Nothing in the records should change; write them all out again.

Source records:
=== Section Start ===
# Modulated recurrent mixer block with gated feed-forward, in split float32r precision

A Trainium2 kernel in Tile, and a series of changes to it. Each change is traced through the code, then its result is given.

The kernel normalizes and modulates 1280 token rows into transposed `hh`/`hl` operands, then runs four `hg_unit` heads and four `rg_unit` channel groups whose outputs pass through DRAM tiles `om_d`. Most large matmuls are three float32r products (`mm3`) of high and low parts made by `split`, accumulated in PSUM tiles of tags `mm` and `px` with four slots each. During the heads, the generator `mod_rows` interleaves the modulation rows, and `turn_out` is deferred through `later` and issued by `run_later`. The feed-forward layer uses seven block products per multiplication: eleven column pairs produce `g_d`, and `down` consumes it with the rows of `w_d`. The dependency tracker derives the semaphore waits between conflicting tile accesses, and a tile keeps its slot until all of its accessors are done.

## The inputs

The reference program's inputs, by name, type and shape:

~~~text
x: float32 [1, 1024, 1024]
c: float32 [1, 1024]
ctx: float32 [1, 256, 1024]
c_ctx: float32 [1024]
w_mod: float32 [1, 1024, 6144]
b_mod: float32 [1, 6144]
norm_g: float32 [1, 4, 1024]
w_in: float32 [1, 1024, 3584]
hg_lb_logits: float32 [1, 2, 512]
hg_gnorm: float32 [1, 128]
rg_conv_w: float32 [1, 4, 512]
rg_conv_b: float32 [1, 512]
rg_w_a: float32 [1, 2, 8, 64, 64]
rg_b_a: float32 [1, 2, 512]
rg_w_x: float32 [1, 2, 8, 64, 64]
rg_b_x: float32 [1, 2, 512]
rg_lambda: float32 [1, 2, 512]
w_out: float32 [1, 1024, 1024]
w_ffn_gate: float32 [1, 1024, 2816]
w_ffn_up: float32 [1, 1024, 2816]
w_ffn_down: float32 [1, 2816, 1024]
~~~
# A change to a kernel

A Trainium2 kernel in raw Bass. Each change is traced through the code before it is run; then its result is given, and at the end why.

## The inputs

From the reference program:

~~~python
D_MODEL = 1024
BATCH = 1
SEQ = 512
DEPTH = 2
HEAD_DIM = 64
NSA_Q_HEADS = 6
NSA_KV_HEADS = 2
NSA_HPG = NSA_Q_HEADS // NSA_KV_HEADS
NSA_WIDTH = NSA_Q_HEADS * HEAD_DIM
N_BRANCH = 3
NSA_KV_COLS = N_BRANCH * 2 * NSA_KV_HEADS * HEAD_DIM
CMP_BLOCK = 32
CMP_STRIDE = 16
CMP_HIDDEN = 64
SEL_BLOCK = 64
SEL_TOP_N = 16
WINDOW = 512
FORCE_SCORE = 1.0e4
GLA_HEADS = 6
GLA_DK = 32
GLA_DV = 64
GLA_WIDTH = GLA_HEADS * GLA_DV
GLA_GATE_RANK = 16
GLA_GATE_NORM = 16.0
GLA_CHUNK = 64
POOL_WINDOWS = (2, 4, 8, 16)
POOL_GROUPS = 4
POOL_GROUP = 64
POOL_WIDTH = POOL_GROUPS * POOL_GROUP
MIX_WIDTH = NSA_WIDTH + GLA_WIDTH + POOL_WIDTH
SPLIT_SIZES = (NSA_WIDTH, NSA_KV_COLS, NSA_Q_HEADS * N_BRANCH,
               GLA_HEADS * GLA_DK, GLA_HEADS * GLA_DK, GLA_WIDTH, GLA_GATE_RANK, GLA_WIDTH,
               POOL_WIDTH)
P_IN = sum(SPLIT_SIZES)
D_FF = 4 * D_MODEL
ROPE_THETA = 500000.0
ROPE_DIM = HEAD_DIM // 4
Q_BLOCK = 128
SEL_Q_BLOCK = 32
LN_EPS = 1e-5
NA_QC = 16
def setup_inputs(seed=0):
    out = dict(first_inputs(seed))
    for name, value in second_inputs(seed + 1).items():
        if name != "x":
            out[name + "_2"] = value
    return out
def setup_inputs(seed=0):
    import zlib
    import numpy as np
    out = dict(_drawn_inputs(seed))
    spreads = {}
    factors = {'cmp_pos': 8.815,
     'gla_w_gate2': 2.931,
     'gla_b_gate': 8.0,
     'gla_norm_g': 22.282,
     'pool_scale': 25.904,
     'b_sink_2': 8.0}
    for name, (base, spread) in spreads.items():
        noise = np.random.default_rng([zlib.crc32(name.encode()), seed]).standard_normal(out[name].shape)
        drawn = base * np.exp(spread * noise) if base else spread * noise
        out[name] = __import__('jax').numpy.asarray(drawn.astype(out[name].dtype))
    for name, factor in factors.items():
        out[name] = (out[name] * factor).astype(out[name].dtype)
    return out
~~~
=== Section End ===
Finished exercise =>
# Modulated recurrent mixer block with gated feed-forward, in split float32r precision

A Trainium2 kernel in Tile, and a series of changes to it. Each change is traced through the code, then its result is given.

The kernel normalizes and modulates 1280 token rows into transposed `hh`/`hl` operands, then runs four `hg_unit` heads and four `rg_unit` channel groups whose outputs pass through DRAM tiles `om_d`. Most large matmuls are three float32r products (`mm3`) of high and low parts made by `split`, accumulated in PSUM tiles of tags `mm` and `px` with four slots each. During the heads, the generator `mod_rows` interleaves the modulation rows, and `turn_out` is deferred through `later` and issued by `run_later`. The feed-forward layer uses seven block products per multiplication: eleven column pairs produce `g_d`, and `down` consumes it with the rows of `w_d`. The dependency tracker derives the semaphore waits between conflicting tile accesses, and a tile keeps its slot until all of its accessors are done.

## The inputs

The reference program's inputs, by name, type and shape:

~~~text
x: float32 [1, 1024, 1024]
c: float32 [1, 1024]
ctx: float32 [1, 256, 1024]
c_ctx: float32 [1024]
w_mod: float32 [1, 1024, 6144]
b_mod: float32 [1, 6144]
norm_g: float32 [1, 4, 1024]
w_in: float32 [1, 1024, 3584]
hg_lb_logits: float32 [1, 2, 512]
hg_gnorm: float32 [1, 128]
rg_conv_w: float32 [1, 4, 512]
rg_conv_b: float32 [1, 512]
rg_w_a: float32 [1, 2, 8, 64, 64]
rg_b_a: float32 [1, 2, 512]
rg_w_x: float32 [1, 2, 8, 64, 64]
rg_b_x: float32 [1, 2, 512]
rg_lambda: float32 [1, 2, 512]
w_out: float32 [1, 1024, 1024]
w_ffn_gate: float32 [1, 1024, 2816]
w_ffn_up: float32 [1, 1024, 2816]
w_ffn_down: float32 [1, 2816, 1024]
~~~
# A change to a kernel

A Trainium2 kernel in raw Bass. Each change is traced through the code before it is run; then its result is given, and at the end why.

## The inputs

From the reference program:

~~~python
D_MODEL = 1024
BATCH = 1
SEQ = 512
DEPTH = 2
HEAD_DIM = 64
NSA_Q_HEADS = 6
NSA_KV_HEADS = 2
NSA_HPG = NSA_Q_HEADS // NSA_KV_HEADS
NSA_WIDTH = NSA_Q_HEADS * HEAD_DIM
N_BRANCH = 3
NSA_KV_COLS = N_BRANCH * 2 * NSA_KV_HEADS * HEAD_DIM
CMP_BLOCK = 32
CMP_STRIDE = 16
CMP_HIDDEN = 64
SEL_BLOCK = 64
SEL_TOP_N = 16
WINDOW = 512
FORCE_SCORE = 1.0e4
GLA_HEADS = 6
GLA_DK = 32
GLA_DV = 64
GLA_WIDTH = GLA_HEADS * GLA_DV
GLA_GATE_RANK = 16
GLA_GATE_NORM = 16.0
GLA_CHUNK = 64
POOL_WINDOWS = (2, 4, 8, 16)
POOL_GROUPS = 4
POOL_GROUP = 64
POOL_WIDTH = POOL_GROUPS * POOL_GROUP
MIX_WIDTH = NSA_WIDTH + GLA_WIDTH + POOL_WIDTH
SPLIT_SIZES = (NSA_WIDTH, NSA_KV_COLS, NSA_Q_HEADS * N_BRANCH,
               GLA_HEADS * GLA_DK, GLA_HEADS * GLA_DK, GLA_WIDTH, GLA_GATE_RANK, GLA_WIDTH,
               POOL_WIDTH)
P_IN = sum(SPLIT_SIZES)
D_FF = 4 * D_MODEL
ROPE_THETA = 500000.0
ROPE_DIM = HEAD_DIM // 4
Q_BLOCK = 128
SEL_Q_BLOCK = 32
LN_EPS = 1e-5
NA_QC = 16
def setup_inputs(seed=0):
    out = dict(first_inputs(seed))
    for name, value in second_inputs(seed + 1).items():
        if name != "x":
            out[name + "_2"] = value
    return out
def setup_inputs(seed=0):
    import zlib
    import numpy as np
    out = dict(_drawn_inputs(seed))
    spreads = {}
    factors = {'cmp_pos': 8.815,
     'gla_w_gate2': 2.931,
     'gla_b_gate': 8.0,
     'gla_norm_g': 22.282,
     'pool_scale': 25.904,
     'b_sink_2': 8.0}
    for name, (base, spread) in spreads.items():
        noise = np.random.default_rng([zlib.crc32(name.encode()), seed]).standard_normal(out[name].shape)
        drawn = base * np.exp(spread * noise) if base else spread * noise
        out[name] = __import__('jax').numpy.asarray(drawn.astype(out[name].dtype))
    for name, factor in factors.items():
        out[name] = (out[name] * factor).astype(out[name].dtype)
    return out
~~~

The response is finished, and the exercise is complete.